• Work required: In the material below, find the line containing "- PE: start" and the line containing "with the groups.", then reproduce exactly both of them and every line between, and nothing else.

• Materials provided:
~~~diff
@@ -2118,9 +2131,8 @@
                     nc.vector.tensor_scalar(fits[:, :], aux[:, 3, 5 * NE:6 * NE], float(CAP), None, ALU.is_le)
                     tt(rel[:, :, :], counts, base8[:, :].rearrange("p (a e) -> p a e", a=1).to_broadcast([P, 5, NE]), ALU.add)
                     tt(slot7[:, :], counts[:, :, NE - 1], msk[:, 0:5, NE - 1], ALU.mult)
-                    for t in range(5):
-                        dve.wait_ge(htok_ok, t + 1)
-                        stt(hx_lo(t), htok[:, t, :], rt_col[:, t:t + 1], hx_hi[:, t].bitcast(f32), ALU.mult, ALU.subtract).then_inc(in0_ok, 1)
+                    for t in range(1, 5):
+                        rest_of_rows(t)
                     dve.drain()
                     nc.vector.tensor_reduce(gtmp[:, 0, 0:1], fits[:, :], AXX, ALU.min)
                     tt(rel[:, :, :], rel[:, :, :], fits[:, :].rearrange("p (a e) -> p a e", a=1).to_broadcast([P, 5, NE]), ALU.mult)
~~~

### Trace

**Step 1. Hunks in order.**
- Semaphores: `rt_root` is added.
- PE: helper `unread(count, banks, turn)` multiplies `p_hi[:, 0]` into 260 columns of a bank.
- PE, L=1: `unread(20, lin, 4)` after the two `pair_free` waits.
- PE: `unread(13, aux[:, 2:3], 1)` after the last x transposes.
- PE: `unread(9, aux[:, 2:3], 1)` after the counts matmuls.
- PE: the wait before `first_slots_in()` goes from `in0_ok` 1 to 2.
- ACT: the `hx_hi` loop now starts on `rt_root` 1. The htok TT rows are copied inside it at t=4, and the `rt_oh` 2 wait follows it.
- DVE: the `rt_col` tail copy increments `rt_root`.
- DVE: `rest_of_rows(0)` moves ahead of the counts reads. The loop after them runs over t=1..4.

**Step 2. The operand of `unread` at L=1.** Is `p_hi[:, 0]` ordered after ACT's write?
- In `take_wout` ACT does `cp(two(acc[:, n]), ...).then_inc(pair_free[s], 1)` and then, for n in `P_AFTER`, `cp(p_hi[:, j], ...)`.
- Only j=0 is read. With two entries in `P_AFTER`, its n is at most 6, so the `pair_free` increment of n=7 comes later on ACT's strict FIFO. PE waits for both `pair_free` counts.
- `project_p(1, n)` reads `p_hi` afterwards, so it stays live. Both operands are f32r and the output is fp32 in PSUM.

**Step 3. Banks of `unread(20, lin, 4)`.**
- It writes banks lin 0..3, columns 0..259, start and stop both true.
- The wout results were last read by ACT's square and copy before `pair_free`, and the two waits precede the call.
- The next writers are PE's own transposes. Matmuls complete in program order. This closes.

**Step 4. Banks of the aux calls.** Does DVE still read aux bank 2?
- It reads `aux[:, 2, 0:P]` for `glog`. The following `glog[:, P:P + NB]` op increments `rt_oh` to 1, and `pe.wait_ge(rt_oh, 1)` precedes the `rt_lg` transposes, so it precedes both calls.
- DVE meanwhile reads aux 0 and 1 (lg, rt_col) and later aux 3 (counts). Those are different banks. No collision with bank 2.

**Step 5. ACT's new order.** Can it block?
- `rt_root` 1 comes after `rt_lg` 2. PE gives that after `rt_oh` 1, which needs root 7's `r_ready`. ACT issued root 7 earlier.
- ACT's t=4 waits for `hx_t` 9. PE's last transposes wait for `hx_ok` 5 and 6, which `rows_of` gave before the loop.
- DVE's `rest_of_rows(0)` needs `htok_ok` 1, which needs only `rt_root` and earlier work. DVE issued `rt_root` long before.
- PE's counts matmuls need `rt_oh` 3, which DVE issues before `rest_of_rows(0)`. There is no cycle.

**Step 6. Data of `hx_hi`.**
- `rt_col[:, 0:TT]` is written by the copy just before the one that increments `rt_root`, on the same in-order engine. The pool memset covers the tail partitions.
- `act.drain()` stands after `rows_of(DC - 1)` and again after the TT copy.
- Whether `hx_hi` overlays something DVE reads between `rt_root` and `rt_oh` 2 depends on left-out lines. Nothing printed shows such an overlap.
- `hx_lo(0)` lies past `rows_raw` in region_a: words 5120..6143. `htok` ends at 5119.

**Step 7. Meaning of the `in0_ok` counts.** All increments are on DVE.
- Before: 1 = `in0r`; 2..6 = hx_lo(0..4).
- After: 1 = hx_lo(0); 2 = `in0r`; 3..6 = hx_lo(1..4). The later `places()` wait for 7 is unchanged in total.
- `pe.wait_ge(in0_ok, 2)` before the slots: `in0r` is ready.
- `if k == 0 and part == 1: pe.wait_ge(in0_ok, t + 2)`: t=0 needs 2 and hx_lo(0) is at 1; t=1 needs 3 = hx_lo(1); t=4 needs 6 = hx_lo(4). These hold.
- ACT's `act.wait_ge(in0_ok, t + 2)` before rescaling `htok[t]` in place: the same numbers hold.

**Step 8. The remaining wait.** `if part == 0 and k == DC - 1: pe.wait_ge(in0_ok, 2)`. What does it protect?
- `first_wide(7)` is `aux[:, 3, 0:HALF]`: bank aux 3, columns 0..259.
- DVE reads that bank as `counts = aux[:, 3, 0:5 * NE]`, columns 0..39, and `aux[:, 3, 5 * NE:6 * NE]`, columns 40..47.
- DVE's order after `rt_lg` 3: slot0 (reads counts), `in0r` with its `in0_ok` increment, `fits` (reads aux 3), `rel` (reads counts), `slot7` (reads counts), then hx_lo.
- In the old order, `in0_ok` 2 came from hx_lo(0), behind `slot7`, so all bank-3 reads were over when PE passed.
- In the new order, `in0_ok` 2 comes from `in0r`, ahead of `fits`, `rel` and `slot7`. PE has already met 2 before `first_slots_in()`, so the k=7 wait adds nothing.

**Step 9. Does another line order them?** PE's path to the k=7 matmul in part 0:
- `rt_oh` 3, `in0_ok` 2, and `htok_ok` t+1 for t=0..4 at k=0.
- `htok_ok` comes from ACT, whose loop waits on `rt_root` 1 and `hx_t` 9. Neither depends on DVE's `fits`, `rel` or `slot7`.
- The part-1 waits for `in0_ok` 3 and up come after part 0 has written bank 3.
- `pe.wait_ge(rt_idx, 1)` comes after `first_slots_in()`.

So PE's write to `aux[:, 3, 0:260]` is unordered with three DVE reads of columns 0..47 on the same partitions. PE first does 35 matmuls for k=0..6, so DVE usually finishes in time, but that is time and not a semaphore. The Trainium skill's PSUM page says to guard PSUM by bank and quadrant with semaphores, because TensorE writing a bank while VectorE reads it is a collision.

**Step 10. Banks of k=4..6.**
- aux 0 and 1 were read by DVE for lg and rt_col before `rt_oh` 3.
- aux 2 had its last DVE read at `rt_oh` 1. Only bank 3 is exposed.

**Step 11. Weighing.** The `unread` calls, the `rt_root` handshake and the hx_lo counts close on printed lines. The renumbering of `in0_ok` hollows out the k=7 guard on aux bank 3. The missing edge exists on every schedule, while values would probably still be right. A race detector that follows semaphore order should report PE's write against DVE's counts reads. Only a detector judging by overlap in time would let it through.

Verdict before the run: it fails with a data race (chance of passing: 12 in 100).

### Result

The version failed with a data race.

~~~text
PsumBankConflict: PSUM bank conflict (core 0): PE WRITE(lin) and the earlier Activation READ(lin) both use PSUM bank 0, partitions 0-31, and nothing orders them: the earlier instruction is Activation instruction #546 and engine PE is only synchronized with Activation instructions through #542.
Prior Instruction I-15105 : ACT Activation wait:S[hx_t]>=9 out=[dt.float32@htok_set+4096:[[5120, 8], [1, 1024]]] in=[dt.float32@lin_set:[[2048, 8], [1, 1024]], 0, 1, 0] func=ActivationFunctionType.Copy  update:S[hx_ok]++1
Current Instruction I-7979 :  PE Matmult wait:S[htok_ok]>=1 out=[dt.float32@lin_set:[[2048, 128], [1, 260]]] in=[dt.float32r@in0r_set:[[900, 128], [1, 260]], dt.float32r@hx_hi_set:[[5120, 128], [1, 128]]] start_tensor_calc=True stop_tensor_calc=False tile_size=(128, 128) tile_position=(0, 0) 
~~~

==

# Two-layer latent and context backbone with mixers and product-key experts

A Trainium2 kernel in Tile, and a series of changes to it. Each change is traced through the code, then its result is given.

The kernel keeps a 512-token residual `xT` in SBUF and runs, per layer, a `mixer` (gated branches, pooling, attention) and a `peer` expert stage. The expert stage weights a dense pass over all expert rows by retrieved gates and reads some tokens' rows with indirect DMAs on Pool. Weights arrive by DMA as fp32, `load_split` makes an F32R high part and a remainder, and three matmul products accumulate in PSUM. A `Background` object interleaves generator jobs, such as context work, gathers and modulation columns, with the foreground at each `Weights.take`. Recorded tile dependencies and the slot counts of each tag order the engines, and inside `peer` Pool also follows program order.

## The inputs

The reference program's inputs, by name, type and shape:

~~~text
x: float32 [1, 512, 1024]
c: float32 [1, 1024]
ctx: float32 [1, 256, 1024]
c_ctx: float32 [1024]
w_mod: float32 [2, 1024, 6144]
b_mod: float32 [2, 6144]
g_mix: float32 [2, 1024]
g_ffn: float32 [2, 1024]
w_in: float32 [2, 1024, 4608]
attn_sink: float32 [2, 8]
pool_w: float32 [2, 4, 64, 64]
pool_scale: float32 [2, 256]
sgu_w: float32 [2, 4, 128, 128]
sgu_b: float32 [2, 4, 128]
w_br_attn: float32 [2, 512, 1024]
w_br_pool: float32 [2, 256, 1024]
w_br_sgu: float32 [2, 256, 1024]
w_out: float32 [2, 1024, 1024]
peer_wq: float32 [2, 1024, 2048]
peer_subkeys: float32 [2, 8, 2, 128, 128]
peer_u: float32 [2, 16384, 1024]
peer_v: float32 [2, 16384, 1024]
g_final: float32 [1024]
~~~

==

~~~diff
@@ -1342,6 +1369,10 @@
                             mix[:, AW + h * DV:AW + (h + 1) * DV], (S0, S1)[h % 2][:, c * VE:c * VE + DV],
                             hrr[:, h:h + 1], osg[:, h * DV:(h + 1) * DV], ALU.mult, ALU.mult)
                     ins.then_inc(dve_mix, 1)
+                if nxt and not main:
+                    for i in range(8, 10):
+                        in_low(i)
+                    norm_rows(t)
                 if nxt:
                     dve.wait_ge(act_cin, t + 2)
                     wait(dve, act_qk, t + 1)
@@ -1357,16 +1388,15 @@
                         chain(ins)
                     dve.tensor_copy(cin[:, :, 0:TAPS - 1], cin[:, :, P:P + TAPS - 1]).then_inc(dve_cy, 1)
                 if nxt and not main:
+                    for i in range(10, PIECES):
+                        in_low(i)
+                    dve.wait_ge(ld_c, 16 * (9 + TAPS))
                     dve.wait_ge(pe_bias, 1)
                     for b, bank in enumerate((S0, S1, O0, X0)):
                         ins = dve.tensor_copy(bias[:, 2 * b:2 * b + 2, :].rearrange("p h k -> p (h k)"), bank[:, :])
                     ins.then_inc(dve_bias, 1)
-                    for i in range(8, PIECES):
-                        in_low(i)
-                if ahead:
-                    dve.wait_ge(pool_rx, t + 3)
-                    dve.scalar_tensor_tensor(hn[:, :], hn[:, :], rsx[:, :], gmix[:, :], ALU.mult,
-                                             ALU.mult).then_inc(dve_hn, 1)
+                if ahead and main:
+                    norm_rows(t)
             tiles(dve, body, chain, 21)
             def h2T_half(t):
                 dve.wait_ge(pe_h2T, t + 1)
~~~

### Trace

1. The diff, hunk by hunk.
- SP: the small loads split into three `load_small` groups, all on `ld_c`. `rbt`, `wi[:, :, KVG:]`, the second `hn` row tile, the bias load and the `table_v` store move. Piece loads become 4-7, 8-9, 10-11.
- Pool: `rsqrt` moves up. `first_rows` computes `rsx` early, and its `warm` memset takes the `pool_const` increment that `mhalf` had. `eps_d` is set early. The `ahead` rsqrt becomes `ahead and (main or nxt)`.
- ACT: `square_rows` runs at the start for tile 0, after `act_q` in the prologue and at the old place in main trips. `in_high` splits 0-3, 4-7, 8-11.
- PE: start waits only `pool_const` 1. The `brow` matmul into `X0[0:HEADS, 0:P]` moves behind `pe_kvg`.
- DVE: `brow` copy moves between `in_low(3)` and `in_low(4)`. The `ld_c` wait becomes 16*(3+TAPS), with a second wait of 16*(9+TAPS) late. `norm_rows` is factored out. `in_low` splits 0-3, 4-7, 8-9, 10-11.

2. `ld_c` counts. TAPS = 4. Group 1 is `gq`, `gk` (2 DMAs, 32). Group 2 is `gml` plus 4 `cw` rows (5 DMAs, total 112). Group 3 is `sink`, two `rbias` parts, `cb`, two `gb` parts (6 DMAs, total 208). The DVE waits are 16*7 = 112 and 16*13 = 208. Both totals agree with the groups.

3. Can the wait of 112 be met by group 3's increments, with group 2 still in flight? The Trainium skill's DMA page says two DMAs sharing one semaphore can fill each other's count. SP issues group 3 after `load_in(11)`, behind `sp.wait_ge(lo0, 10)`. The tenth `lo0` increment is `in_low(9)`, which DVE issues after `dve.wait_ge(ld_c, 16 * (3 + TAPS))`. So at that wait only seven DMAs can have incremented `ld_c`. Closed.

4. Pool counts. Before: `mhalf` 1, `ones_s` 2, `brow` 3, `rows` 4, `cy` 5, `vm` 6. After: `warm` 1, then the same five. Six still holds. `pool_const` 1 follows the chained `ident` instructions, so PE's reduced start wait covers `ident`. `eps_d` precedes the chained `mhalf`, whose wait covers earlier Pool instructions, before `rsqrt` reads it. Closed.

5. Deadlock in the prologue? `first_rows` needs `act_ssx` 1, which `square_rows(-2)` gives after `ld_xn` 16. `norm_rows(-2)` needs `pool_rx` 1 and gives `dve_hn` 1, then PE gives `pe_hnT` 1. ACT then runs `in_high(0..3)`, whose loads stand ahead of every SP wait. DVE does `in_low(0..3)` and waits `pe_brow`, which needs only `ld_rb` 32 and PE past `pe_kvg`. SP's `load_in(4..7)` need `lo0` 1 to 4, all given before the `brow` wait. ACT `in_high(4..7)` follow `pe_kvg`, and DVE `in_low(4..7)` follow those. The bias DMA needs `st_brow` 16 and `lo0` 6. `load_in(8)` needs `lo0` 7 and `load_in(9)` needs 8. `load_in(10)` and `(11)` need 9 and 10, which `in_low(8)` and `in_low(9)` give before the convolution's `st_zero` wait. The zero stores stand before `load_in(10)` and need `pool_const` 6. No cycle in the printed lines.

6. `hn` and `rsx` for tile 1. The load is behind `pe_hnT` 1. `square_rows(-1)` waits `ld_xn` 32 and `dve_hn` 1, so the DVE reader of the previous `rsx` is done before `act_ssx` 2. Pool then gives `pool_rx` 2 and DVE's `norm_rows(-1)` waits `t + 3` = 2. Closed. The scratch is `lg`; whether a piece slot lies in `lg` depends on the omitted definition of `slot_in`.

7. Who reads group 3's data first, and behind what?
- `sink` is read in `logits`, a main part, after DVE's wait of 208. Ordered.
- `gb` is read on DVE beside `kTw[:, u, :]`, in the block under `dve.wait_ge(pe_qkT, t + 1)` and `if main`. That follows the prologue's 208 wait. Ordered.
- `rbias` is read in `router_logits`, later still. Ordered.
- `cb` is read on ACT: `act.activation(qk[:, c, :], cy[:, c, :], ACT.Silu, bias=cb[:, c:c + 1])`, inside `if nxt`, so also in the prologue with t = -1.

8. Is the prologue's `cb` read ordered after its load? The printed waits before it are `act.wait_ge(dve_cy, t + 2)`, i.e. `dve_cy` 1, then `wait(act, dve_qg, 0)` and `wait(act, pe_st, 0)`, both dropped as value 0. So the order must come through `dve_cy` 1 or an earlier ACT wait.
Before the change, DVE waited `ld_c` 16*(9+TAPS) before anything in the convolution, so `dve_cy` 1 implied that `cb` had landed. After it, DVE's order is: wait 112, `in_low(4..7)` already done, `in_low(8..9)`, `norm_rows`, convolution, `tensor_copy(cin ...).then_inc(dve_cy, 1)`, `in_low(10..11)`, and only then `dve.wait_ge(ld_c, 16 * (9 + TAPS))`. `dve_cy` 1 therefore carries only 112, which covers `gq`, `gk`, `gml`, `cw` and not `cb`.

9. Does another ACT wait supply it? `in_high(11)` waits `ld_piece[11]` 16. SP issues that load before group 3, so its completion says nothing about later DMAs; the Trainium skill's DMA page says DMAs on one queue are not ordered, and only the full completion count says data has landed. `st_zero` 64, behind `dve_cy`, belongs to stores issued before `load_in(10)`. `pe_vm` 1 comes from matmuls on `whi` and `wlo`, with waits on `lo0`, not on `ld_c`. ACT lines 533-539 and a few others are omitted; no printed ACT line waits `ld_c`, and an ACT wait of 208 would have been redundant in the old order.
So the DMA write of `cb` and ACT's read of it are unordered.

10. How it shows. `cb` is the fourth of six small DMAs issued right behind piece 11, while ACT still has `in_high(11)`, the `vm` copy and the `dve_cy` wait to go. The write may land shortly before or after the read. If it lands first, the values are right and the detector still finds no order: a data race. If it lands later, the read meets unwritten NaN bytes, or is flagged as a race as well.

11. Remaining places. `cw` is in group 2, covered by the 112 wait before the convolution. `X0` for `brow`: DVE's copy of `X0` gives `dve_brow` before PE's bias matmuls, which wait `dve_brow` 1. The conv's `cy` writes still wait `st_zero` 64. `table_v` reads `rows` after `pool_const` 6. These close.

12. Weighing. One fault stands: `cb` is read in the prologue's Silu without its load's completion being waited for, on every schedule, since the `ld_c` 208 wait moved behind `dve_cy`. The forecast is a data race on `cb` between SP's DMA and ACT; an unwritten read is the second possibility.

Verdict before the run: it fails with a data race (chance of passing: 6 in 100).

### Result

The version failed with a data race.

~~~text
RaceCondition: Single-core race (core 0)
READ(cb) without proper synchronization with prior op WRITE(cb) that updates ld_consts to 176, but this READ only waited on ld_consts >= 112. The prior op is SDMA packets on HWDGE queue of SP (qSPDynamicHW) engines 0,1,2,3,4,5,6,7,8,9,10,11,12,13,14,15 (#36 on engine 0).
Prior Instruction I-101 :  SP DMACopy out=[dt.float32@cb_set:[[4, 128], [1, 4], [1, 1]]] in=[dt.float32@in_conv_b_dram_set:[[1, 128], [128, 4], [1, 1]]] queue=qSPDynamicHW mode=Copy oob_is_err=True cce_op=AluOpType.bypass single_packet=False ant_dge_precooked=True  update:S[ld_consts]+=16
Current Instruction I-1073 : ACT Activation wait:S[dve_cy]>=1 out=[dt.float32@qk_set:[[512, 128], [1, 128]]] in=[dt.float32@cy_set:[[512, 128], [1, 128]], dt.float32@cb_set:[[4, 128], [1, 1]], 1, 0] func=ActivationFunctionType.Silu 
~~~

• Response below:
- PE: start waits only `pool_const` 1. The `brow` matmul into `X0[0:HEADS, 0:P]` moves behind `pe_kvg`.
- DVE: `brow` copy moves between `in_low(3)` and `in_low(4)`. The `ld_c` wait becomes 16*(3+TAPS), with a second wait of 16*(9+TAPS) late. `norm_rows` is factored out. `in_low` splits 0-3, 4-7, 8-9, 10-11.

2. `ld_c` counts. TAPS = 4. Group 1 is `gq`, `gk` (2 DMAs, 32). Group 2 is `gml` plus 4 `cw` rows (5 DMAs, total 112). Group 3 is `sink`, two `rbias` parts, `cb`, two `gb` parts (6 DMAs, total 208). The DVE waits are 16*7 = 112 and 16*13 = 208. Both totals agree with the groups.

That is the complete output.